Go through the data below and work out how many lines contain "TensorE"; the answer is the number alone.
------ Dataset records
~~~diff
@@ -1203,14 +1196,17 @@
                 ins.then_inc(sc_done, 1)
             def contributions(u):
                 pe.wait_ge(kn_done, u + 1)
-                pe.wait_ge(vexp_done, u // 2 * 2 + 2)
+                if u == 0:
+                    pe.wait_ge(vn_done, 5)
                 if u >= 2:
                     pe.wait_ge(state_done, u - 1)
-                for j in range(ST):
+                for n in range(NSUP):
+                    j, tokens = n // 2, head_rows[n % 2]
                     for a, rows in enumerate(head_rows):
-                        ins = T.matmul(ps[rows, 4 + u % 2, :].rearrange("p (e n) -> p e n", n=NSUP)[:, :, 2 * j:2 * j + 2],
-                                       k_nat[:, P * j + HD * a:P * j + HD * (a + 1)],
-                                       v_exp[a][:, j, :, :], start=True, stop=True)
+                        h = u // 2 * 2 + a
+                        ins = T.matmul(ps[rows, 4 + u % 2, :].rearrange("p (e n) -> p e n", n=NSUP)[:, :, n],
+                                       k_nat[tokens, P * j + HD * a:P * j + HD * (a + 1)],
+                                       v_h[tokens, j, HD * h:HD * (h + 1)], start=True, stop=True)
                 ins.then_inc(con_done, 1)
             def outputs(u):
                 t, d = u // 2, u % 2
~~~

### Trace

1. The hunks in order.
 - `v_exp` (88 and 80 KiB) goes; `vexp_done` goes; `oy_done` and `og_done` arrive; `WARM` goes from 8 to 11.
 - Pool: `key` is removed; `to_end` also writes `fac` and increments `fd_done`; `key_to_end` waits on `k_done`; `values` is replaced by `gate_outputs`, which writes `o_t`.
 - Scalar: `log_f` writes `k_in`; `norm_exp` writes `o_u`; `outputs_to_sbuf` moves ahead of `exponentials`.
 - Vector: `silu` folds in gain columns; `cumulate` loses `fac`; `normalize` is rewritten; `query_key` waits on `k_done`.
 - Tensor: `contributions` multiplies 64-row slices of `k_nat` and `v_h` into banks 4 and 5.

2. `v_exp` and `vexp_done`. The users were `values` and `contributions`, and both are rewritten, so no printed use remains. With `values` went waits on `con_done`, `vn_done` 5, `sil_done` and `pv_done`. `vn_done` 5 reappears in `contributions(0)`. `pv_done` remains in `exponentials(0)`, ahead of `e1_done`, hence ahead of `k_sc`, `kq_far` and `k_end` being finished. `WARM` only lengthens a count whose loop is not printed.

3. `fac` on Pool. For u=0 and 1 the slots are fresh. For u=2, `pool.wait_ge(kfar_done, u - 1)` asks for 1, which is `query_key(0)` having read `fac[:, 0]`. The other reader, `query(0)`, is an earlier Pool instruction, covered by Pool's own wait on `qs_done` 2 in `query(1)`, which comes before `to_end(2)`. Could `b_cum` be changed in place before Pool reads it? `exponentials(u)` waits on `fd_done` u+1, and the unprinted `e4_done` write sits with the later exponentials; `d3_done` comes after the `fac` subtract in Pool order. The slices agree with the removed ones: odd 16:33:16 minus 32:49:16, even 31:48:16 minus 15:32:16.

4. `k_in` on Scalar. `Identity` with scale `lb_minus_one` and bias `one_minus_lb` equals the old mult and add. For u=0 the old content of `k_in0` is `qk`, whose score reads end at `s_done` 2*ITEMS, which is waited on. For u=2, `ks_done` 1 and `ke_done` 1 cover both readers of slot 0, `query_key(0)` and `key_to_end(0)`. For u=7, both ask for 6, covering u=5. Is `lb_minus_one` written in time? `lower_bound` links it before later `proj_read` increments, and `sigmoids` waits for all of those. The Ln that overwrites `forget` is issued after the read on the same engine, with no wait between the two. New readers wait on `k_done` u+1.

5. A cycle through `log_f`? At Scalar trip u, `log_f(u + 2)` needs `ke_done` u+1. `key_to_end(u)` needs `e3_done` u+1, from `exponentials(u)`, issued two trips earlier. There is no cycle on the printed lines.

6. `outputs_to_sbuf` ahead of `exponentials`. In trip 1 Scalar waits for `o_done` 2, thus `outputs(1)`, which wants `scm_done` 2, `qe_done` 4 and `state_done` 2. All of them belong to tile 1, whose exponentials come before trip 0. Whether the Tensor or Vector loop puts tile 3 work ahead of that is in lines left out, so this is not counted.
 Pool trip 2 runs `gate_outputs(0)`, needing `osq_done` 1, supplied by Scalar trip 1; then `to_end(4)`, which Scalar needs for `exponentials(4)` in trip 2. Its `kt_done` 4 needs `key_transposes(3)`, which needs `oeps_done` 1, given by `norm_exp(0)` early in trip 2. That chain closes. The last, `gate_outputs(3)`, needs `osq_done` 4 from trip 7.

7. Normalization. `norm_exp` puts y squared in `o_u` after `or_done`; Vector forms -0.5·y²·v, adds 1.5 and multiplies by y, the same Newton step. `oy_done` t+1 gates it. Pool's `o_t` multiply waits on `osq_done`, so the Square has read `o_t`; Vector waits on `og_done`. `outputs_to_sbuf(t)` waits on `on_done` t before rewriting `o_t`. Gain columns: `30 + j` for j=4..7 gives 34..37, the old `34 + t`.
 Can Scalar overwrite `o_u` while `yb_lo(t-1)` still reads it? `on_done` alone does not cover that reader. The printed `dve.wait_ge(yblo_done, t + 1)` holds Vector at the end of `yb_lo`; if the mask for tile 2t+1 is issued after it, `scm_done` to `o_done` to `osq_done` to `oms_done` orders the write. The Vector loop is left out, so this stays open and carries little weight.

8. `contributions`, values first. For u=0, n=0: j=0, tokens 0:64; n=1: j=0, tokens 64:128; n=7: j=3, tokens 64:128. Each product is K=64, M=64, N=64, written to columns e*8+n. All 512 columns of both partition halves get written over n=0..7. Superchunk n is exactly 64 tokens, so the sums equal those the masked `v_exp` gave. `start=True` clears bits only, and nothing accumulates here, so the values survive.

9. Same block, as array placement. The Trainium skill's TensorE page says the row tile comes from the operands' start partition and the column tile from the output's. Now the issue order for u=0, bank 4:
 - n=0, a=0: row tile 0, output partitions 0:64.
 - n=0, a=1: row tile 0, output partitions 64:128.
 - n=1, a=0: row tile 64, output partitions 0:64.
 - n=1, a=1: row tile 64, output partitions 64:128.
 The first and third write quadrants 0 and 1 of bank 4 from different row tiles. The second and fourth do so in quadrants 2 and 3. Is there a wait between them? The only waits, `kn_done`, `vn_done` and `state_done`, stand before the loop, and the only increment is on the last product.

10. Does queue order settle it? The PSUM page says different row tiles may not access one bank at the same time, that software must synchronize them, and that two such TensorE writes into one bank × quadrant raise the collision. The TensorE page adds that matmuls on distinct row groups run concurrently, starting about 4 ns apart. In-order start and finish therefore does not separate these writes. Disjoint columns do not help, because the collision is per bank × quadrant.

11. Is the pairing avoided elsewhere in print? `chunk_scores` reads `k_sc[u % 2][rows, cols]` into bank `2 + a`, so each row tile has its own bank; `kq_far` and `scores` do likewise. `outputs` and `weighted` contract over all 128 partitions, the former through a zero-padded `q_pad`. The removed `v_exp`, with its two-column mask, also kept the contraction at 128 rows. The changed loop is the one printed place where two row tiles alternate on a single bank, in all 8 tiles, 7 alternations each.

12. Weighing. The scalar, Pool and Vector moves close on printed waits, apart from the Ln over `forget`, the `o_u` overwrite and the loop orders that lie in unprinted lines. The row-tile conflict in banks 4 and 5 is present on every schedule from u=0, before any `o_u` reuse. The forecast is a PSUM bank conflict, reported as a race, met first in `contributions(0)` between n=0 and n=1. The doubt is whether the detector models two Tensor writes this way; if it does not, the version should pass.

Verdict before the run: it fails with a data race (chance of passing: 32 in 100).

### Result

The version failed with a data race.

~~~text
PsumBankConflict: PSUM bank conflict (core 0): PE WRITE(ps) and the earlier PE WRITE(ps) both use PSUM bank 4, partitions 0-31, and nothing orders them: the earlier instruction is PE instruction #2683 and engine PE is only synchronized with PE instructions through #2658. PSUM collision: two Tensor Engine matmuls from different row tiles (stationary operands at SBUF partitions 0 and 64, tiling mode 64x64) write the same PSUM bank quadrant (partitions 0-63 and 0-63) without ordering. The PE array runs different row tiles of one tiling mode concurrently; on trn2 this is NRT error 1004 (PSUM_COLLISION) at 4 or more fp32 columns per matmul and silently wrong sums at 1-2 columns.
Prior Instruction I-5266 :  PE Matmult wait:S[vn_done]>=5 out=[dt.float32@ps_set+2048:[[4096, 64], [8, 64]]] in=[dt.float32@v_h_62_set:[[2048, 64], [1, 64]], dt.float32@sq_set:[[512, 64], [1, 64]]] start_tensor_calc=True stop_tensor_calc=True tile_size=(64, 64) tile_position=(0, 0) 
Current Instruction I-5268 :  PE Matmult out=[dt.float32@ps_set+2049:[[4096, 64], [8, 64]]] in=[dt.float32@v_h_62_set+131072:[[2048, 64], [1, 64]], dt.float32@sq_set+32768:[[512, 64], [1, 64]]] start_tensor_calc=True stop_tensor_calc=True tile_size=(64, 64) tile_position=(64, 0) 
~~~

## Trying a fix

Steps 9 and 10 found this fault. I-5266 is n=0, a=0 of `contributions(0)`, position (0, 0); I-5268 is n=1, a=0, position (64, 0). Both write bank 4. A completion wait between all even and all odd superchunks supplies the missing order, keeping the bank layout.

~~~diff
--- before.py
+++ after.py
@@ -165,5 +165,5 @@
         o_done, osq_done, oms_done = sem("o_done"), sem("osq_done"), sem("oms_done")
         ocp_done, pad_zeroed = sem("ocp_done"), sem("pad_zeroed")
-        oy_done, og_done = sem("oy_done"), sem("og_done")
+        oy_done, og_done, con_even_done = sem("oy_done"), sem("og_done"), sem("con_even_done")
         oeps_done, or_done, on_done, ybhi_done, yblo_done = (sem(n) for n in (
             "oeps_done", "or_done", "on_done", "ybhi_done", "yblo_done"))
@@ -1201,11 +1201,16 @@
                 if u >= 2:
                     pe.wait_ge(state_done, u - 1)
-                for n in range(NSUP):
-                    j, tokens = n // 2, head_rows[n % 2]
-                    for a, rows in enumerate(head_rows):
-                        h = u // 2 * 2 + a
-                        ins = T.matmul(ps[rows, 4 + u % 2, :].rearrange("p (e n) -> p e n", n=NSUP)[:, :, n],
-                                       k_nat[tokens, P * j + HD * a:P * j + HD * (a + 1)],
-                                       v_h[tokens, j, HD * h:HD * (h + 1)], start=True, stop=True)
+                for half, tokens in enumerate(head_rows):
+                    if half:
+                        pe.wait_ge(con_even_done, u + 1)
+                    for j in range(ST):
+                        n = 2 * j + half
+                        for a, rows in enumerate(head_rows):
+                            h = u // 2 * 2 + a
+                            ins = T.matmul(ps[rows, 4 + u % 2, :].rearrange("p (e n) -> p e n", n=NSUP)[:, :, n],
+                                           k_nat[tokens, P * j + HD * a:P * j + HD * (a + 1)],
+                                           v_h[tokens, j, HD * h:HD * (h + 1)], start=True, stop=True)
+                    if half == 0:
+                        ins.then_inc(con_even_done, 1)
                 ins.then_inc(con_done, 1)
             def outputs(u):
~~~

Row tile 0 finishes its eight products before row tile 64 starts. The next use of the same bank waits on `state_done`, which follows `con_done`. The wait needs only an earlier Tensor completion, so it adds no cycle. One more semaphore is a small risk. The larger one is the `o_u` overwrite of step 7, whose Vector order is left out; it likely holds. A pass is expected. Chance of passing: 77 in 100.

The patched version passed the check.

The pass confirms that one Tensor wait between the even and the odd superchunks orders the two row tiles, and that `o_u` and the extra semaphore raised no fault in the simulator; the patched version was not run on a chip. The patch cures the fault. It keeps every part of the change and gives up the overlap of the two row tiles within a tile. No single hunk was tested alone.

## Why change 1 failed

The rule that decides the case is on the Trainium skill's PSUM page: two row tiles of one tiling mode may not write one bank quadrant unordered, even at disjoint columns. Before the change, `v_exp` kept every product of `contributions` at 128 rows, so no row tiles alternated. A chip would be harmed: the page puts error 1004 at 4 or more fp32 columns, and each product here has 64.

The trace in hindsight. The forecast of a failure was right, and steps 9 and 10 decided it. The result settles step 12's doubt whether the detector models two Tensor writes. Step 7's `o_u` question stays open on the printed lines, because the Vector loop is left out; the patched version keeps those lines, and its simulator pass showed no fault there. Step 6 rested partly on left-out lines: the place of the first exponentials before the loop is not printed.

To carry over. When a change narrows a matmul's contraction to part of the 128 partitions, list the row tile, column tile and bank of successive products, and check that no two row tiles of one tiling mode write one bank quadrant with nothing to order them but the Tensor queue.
------------
------ Dataset records
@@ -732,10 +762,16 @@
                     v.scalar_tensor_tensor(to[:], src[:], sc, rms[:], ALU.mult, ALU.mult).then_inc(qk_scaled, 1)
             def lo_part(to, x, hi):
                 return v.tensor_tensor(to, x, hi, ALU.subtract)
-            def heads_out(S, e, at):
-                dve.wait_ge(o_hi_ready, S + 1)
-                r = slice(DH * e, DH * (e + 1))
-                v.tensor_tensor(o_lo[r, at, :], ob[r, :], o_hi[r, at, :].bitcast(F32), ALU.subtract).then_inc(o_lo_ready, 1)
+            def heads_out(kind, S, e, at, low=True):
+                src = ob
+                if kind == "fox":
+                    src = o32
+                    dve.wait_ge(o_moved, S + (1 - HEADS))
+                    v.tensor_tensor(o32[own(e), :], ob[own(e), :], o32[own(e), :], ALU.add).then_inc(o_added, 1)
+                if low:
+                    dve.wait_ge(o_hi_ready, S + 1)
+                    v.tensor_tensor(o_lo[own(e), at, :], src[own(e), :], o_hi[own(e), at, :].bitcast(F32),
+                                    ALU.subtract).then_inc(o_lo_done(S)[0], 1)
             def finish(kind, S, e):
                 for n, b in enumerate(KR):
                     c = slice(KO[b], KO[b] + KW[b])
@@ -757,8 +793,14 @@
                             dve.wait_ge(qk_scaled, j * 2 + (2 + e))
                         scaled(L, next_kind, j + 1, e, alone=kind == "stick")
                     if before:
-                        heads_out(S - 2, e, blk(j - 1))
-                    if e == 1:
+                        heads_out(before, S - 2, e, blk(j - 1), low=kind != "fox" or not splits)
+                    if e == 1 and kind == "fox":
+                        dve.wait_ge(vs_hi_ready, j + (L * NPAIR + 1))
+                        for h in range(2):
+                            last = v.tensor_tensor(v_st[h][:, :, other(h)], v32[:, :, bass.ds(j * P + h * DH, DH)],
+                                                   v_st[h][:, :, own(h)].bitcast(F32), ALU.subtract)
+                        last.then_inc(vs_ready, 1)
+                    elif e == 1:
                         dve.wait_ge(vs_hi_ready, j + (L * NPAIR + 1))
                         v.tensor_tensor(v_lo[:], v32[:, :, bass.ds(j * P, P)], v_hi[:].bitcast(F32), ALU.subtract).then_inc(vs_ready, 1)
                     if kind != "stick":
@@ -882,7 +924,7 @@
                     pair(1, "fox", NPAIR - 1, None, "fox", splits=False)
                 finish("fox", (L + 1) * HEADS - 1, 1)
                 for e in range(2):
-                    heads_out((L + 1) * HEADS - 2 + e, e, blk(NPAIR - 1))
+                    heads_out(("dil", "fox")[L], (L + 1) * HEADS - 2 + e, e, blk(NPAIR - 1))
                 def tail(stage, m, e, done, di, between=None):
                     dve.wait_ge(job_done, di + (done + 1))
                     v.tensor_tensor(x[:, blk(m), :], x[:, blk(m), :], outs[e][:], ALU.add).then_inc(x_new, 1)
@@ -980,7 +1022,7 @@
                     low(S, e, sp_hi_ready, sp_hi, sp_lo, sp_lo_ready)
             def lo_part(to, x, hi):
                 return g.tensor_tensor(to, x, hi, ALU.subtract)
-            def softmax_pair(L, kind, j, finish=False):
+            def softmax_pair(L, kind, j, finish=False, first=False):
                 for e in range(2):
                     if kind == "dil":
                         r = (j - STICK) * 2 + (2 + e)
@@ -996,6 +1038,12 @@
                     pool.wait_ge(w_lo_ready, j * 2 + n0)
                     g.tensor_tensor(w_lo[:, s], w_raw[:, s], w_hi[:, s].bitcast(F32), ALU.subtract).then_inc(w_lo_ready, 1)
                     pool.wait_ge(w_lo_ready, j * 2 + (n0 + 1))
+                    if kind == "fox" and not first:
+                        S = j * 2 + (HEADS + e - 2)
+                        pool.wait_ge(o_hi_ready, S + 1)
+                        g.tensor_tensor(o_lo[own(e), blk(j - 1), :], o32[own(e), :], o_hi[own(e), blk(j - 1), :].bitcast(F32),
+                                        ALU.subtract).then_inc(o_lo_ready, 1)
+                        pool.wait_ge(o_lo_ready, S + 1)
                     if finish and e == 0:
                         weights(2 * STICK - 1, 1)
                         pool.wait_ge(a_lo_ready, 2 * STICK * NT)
------------
------ Dataset records
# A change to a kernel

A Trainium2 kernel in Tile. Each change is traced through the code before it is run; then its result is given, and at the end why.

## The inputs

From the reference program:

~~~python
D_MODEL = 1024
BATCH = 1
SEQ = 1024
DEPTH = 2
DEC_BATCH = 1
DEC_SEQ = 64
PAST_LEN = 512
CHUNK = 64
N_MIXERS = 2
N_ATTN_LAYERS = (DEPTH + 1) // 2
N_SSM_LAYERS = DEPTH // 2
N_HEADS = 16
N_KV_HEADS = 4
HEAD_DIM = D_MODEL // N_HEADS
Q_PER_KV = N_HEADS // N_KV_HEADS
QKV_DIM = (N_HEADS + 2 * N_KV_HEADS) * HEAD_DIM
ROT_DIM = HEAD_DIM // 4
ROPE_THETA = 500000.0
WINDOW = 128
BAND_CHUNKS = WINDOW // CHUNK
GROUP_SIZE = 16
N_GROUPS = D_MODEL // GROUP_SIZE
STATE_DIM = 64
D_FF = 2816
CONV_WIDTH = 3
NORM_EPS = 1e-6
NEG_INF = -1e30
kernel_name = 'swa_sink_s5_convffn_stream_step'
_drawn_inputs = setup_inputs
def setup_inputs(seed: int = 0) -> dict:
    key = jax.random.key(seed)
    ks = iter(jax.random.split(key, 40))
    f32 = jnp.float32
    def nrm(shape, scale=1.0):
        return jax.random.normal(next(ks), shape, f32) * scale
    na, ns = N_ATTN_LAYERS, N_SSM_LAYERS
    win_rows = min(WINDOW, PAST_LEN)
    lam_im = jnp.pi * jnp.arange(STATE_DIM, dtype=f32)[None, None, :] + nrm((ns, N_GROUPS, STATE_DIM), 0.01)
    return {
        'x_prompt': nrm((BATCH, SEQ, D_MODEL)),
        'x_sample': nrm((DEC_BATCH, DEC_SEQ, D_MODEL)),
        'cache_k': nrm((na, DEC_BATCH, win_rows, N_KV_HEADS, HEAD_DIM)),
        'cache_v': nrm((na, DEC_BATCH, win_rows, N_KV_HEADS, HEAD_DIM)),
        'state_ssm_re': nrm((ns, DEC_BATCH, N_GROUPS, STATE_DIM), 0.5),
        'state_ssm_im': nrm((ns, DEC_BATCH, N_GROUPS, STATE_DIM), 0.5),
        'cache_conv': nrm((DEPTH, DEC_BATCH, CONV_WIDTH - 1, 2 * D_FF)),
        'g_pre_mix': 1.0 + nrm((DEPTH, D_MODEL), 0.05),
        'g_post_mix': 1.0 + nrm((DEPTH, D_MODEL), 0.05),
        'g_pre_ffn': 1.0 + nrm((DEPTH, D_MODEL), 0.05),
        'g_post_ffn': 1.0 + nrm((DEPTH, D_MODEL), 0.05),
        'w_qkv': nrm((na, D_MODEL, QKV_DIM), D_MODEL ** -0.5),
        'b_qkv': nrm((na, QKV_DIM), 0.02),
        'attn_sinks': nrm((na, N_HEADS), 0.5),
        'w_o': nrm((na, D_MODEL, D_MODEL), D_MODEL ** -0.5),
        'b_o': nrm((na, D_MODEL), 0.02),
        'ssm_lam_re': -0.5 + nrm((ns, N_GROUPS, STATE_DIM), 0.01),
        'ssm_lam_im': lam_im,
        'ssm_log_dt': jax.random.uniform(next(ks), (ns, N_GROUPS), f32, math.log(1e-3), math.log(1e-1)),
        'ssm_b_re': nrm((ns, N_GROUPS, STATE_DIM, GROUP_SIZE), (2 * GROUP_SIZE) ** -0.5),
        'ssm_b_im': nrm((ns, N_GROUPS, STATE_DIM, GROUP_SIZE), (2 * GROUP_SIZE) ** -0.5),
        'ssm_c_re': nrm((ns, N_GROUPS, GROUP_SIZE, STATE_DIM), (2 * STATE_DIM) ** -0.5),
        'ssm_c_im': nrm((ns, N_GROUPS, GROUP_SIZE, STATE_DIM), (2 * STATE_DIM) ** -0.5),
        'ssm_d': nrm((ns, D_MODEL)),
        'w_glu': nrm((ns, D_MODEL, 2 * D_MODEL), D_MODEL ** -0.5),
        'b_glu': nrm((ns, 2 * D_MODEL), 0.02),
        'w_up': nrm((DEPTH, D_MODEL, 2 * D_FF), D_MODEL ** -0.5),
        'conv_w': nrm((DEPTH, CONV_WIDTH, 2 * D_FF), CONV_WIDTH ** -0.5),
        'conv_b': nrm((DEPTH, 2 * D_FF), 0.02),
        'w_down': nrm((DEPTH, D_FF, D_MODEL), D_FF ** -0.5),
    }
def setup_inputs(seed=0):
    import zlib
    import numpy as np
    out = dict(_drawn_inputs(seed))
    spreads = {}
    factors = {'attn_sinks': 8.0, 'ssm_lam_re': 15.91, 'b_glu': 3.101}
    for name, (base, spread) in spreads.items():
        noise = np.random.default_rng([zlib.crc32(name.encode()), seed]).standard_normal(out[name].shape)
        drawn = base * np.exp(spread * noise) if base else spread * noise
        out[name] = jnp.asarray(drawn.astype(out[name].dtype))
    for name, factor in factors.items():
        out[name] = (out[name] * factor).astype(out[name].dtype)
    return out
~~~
------------
(Answer for the task) 2